WHAT IS REQUIRED: Starting at the first line of the data below, repeat each line word for word up to and including the line with "FFN_HIDDEN = -(-8".

RECORDS FOR PROCESSING:

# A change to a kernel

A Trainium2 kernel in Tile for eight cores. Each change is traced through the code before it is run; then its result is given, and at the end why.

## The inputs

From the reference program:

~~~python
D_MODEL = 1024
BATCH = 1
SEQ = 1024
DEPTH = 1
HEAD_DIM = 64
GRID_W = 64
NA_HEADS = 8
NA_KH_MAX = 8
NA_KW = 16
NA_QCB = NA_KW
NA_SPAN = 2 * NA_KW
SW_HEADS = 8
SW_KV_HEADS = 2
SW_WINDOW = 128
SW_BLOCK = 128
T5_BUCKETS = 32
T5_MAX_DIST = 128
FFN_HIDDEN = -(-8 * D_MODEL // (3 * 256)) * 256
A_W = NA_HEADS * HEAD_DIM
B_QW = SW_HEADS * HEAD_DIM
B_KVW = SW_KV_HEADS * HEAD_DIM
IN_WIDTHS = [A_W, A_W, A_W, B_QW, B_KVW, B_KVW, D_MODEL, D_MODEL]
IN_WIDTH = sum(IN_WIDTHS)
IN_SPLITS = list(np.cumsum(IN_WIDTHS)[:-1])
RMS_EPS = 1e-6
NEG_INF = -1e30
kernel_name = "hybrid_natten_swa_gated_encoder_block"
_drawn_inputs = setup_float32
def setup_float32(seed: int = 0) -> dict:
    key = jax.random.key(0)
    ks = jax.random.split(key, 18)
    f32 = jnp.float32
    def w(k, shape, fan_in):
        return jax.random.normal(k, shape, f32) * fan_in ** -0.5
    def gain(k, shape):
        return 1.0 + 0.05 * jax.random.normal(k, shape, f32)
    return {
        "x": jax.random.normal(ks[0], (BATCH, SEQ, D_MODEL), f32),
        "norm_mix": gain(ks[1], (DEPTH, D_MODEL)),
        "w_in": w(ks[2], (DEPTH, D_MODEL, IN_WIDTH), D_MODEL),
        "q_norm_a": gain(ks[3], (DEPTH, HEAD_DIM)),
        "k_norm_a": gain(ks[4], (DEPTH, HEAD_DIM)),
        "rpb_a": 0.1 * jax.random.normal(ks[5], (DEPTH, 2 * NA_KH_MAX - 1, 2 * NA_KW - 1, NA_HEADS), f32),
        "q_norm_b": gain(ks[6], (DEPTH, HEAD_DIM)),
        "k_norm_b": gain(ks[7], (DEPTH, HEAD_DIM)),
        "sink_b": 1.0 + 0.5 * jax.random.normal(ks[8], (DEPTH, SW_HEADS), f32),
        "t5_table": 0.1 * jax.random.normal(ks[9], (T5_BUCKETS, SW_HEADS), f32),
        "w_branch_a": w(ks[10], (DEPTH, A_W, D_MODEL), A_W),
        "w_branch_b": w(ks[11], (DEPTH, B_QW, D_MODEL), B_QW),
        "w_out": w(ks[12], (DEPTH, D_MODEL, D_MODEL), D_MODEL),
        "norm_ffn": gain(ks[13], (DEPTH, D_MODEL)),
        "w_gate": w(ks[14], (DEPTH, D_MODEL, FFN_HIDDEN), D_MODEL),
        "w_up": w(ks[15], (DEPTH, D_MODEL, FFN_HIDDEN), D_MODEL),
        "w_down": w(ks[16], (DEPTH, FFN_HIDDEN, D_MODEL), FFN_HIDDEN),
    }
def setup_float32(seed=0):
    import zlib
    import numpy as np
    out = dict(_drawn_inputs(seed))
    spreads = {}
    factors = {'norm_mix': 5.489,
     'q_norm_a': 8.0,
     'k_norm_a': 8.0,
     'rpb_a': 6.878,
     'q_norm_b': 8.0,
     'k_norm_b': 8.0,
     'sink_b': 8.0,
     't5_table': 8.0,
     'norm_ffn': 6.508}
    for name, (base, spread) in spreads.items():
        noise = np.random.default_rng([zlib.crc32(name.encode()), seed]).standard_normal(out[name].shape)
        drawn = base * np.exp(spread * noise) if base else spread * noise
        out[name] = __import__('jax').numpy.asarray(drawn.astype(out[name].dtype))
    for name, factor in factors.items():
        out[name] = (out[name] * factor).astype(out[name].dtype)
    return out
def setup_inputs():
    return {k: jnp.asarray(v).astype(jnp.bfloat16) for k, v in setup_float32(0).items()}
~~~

RESPONSE TO THE TASK:
# A change to a kernel

A Trainium2 kernel in Tile for eight cores. Each change is traced through the code before it is run; then its result is given, and at the end why.

## The inputs

From the reference program:

~~~python
D_MODEL = 1024
BATCH = 1
SEQ = 1024
DEPTH = 1
HEAD_DIM = 64
GRID_W = 64
NA_HEADS = 8
NA_KH_MAX = 8
NA_KW = 16
NA_QCB = NA_KW
NA_SPAN = 2 * NA_KW
SW_HEADS = 8
SW_KV_HEADS = 2
SW_WINDOW = 128
SW_BLOCK = 128
T5_BUCKETS = 32
T5_MAX_DIST = 128
FFN_HIDDEN = -(-8 * D_MODEL // (3 * 256)) * 256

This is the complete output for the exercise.